▶ [EXERCISE] Restate all the data exactly, so that each line is the same as before.

-------

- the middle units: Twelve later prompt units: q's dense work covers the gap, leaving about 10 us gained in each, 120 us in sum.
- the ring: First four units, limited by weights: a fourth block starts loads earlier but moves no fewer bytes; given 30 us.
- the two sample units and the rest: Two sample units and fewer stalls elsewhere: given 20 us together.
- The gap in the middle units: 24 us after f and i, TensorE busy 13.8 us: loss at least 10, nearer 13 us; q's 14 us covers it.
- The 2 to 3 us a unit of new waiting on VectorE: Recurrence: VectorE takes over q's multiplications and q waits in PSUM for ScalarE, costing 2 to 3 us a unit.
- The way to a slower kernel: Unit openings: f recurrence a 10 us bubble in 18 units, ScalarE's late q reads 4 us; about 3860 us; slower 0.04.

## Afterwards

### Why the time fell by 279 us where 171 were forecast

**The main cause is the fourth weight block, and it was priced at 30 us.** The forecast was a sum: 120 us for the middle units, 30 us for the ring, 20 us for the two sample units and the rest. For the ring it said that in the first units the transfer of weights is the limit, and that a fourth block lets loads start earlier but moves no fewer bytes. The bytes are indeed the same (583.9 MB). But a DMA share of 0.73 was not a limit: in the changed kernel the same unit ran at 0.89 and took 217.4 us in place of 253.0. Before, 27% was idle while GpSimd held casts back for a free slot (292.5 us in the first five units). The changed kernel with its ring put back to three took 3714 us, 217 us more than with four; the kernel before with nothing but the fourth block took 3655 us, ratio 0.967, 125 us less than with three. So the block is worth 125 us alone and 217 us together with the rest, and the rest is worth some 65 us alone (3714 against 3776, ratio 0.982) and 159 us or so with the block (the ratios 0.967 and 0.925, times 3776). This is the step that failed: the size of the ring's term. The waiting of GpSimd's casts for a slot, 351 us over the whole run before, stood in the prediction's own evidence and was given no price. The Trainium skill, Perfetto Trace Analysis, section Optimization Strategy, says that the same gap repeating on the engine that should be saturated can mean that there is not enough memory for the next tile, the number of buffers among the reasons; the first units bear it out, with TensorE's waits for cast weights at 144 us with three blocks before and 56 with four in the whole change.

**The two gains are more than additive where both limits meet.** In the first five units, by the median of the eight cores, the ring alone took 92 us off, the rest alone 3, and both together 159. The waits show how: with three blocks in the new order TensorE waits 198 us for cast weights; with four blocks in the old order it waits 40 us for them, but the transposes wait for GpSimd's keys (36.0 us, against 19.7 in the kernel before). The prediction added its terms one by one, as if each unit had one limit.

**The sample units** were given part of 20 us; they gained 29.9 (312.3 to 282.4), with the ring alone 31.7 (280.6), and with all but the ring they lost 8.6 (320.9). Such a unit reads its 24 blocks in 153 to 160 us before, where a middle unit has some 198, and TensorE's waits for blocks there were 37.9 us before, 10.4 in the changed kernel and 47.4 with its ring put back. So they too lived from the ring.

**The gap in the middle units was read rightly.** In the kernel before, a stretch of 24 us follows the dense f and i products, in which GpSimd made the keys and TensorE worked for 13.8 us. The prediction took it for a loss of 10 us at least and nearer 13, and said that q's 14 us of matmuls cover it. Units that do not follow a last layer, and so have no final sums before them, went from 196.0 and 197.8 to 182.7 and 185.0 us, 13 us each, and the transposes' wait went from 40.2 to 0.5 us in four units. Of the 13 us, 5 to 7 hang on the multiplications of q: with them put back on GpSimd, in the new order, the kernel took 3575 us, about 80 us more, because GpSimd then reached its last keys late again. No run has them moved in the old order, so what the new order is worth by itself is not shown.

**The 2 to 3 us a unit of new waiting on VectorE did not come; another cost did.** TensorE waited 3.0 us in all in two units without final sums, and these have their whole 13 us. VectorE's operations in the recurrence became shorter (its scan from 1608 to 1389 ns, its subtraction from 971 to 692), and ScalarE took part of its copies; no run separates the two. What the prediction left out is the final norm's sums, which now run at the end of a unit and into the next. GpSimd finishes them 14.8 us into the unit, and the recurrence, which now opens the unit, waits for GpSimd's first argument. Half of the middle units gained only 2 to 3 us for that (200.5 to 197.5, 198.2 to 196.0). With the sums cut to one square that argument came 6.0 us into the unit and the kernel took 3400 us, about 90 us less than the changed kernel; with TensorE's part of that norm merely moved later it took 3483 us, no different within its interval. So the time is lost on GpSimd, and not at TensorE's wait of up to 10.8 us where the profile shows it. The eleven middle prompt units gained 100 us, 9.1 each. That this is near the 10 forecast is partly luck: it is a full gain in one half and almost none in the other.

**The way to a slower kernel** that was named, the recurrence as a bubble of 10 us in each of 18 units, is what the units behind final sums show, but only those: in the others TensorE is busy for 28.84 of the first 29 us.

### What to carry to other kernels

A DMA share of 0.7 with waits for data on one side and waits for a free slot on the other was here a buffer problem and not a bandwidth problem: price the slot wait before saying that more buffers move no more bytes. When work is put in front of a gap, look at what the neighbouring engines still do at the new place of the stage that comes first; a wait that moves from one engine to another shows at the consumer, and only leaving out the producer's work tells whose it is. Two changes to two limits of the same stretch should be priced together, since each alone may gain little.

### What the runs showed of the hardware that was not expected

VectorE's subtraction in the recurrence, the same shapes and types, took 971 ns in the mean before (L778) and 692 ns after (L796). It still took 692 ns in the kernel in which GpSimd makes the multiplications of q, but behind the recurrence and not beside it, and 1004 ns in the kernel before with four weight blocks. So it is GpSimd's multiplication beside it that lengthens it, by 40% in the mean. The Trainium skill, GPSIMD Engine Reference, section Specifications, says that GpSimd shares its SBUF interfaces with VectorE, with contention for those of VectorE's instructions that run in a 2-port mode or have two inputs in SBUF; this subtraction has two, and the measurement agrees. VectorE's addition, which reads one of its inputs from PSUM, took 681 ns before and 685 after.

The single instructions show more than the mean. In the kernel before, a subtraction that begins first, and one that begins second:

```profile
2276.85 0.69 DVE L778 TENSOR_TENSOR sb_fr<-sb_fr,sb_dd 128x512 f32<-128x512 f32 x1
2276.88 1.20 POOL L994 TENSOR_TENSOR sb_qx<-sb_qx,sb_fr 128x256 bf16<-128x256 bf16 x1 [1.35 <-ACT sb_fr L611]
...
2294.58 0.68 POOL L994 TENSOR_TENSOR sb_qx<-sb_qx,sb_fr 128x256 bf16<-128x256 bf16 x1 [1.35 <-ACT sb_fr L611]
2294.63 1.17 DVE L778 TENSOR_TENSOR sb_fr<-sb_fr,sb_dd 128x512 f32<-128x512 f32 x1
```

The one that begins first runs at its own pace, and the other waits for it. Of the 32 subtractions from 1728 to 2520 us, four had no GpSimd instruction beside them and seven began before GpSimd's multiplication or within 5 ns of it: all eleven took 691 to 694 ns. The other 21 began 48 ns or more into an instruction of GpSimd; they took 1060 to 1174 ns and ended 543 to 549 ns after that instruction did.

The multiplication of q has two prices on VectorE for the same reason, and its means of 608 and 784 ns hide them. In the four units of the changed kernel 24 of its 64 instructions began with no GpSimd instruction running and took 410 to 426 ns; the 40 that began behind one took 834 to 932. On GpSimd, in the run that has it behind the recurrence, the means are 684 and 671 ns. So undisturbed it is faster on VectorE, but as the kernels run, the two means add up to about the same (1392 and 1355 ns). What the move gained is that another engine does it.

-------

▶ [SOLUTION TO THIS TASK]
- the middle units: Twelve later prompt units: q's dense work covers the gap, leaving about 10 us gained in each, 120 us in sum.
- the ring: First four units, limited by weights: a fourth block starts loads earlier but moves no fewer bytes; given 30 us.
- the two sample units and the rest: Two sample units and fewer stalls elsewhere: given 20 us together.
- The gap in the middle units: 24 us after f and i, TensorE busy 13.8 us: loss at least 10, nearer 13 us; q's 14 us covers it.
- The 2 to 3 us a unit of new waiting on VectorE: Recurrence: VectorE takes over q's multiplications and q waits in PSUM for ScalarE, costing 2 to 3 us a unit.
- The way to a slower kernel: Unit openings: f recurrence a 10 us bubble in 18 units, ScalarE's late q reads 4 us; about 3860 us; slower 0.04.

## Afterwards

### Why the time fell by 279 us where 171 were forecast

**The main cause is the fourth weight block, and it was priced at 30 us.** The forecast was a sum: 120 us for the middle units, 30 us for the ring, 20 us for the two sample units and the rest. For the ring it said that in the first units the transfer of weights is the limit, and that a fourth block lets loads start earlier but moves no fewer bytes. The bytes are indeed the same (583.9 MB). But a DMA share of 0.73 was not a limit: in the changed kernel the same unit ran at 0.89 and took 217.4 us in place of 253.0. Before, 27% was idle while GpSimd held casts back for a free slot (292.5 us in the first five units). The changed kernel with its ring put back to three took 3714 us, 217 us more than with four; the kernel before with nothing but the fourth block took 3655 us, ratio 0.967, 125 us less than with three. So the block is worth 125 us alone and 217 us together with the rest, and the rest is worth some 65 us alone (3714 against 3776, ratio 0.982) and 159 us or so with the block (the ratios 0.967 and 0.925, times 3776). This is the step that failed: the size of the ring's term. The waiting of GpSimd's casts for a slot, 351 us over the whole run before, stood in the prediction's own evidence and was given no price. The Trainium skill, Perfetto Trace Analysis, section Optimization Strategy, says that the same gap repeating on the engine that should be saturated can mean that there is not enough memory for the next tile, the number of buffers among the reasons; the first units bear it out, with TensorE's waits for cast weights at 144 us with three blocks before and 56 with four in the whole change.

**The two gains are more than additive where both limits meet.** In the first five units, by the median of the eight cores, the ring alone took 92 us off, the rest alone 3, and both together 159. The waits show how: with three blocks in the new order TensorE waits 198 us for cast weights; with four blocks in the old order it waits 40 us for them, but the transposes wait for GpSimd's keys (36.0 us, against 19.7 in the kernel before). The prediction added its terms one by one, as if each unit had one limit.

**The sample units** were given part of 20 us; they gained 29.9 (312.3 to 282.4), with the ring alone 31.7 (280.6), and with all but the ring they lost 8.6 (320.9). Such a unit reads its 24 blocks in 153 to 160 us before, where a middle unit has some 198, and TensorE's waits for blocks there were 37.9 us before, 10.4 in the changed kernel and 47.4 with its ring put back. So they too lived from the ring.

**The gap in the middle units was read rightly.** In the kernel before, a stretch of 24 us follows the dense f and i products, in which GpSimd made the keys and TensorE worked for 13.8 us. The prediction took it for a loss of 10 us at least and nearer 13, and said that q's 14 us of matmuls cover it. Units that do not follow a last layer, and so have no final sums before them, went from 196.0 and 197.8 to 182.7 and 185.0 us, 13 us each, and the transposes' wait went from 40.2 to 0.5 us in four units. Of the 13 us, 5 to 7 hang on the multiplications of q: with them put back on GpSimd, in the new order, the kernel took 3575 us, about 80 us more, because GpSimd then reached its last keys late again. No run has them moved in the old order, so what the new order is worth by itself is not shown.

**The 2 to 3 us a unit of new waiting on VectorE did not come; another cost did.** TensorE waited 3.0 us in all in two units without final sums, and these have their whole 13 us. VectorE's operations in the recurrence became shorter (its scan from 1608 to 1389 ns, its subtraction from 971 to 692), and ScalarE took part of its copies; no run separates the two. What the prediction left out is the final norm's sums, which now run at the end of a unit and into the next. GpSimd finishes them 14.8 us into the unit, and the recurrence, which now opens the unit, waits for GpSimd's first argument. Half of the middle units gained only 2 to 3 us for that (200.5 to 197.5, 198.2 to 196.0). With the sums cut to one square that argument came 6.0 us into the unit and the kernel took 3400 us, about 90 us less than the changed kernel; with TensorE's part of that norm merely moved later it took 3483 us, no different within its interval. So the time is lost on GpSimd, and not at TensorE's wait of up to 10.8 us where the profile shows it. The eleven middle prompt units gained 100 us, 9.1 each. That this is near the 10 forecast is partly luck: it is a full gain in one half and almost none in the other.

**The way to a slower kernel** that was named, the recurrence as a bubble of 10 us in each of 18 units, is what the units behind final sums show, but only those: in the others TensorE is busy for 28.84 of the first 29 us.

### What to carry to other kernels

A DMA share of 0.7 with waits for data on one side and waits for a free slot on the other was here a buffer problem and not a bandwidth problem: price the slot wait before saying that more buffers move no more bytes. When work is put in front of a gap, look at what the neighbouring engines still do at the new place of the stage that comes first; a wait that moves from one engine to another shows at the consumer, and only leaving out the producer's work tells whose it is. Two changes to two limits of the same stretch should be priced together, since each alone may gain little.

### What the runs showed of the hardware that was not expected

VectorE's subtraction in the recurrence, the same shapes and types, took 971 ns in the mean before (L778) and 692 ns after (L796). It still took 692 ns in the kernel in which GpSimd makes the multiplications of q, but behind the recurrence and not beside it, and 1004 ns in the kernel before with four weight blocks. So it is GpSimd's multiplication beside it that lengthens it, by 40% in the mean. The Trainium skill, GPSIMD Engine Reference, section Specifications, says that GpSimd shares its SBUF interfaces with VectorE, with contention for those of VectorE's instructions that run in a 2-port mode or have two inputs in SBUF; this subtraction has two, and the measurement agrees. VectorE's addition, which reads one of its inputs from PSUM, took 681 ns before and 685 after.

The single instructions show more than the mean. In the kernel before, a subtraction that begins first, and one that begins second:

```profile
2276.85 0.69 DVE L778 TENSOR_TENSOR sb_fr<-sb_fr,sb_dd 128x512 f32<-128x512 f32 x1
2276.88 1.20 POOL L994 TENSOR_TENSOR sb_qx<-sb_qx,sb_fr 128x256 bf16<-128x256 bf16 x1 [1.35 <-ACT sb_fr L611]
...
2294.58 0.68 POOL L994 TENSOR_TENSOR sb_qx<-sb_qx,sb_fr 128x256 bf16<-128x256 bf16 x1 [1.35 <-ACT sb_fr L611]
2294.63 1.17 DVE L778 TENSOR_TENSOR sb_fr<-sb_fr,sb_dd 128x512 f32<-128x512 f32 x1
```

The one that begins first runs at its own pace, and the other waits for it. Of the 32 subtractions from 1728 to 2520 us, four had no GpSimd instruction beside them and seven began before GpSimd's multiplication or within 5 ns of it: all eleven took 691 to 694 ns. The other 21 began 48 ns or more into an instruction of GpSimd; they took 1060 to 1174 ns and ended 543 to 549 ns after that instruction did.

The multiplication of q has two prices on VectorE for the same reason, and its means of 608 and 784 ns hide them. In the four units of the changed kernel 24 of its 64 instructions began with no GpSimd instruction running and took 410 to 426 ns; the 40 that began behind one took 834 to 932. On GpSimd, in the run that has it behind the recurrence, the means are 684 and 671 ns. So undisturbed it is faster on VectorE, but as the kernels run, the two means add up to about the same (1392 and 1355 ns). What the move gained is that another engine does it.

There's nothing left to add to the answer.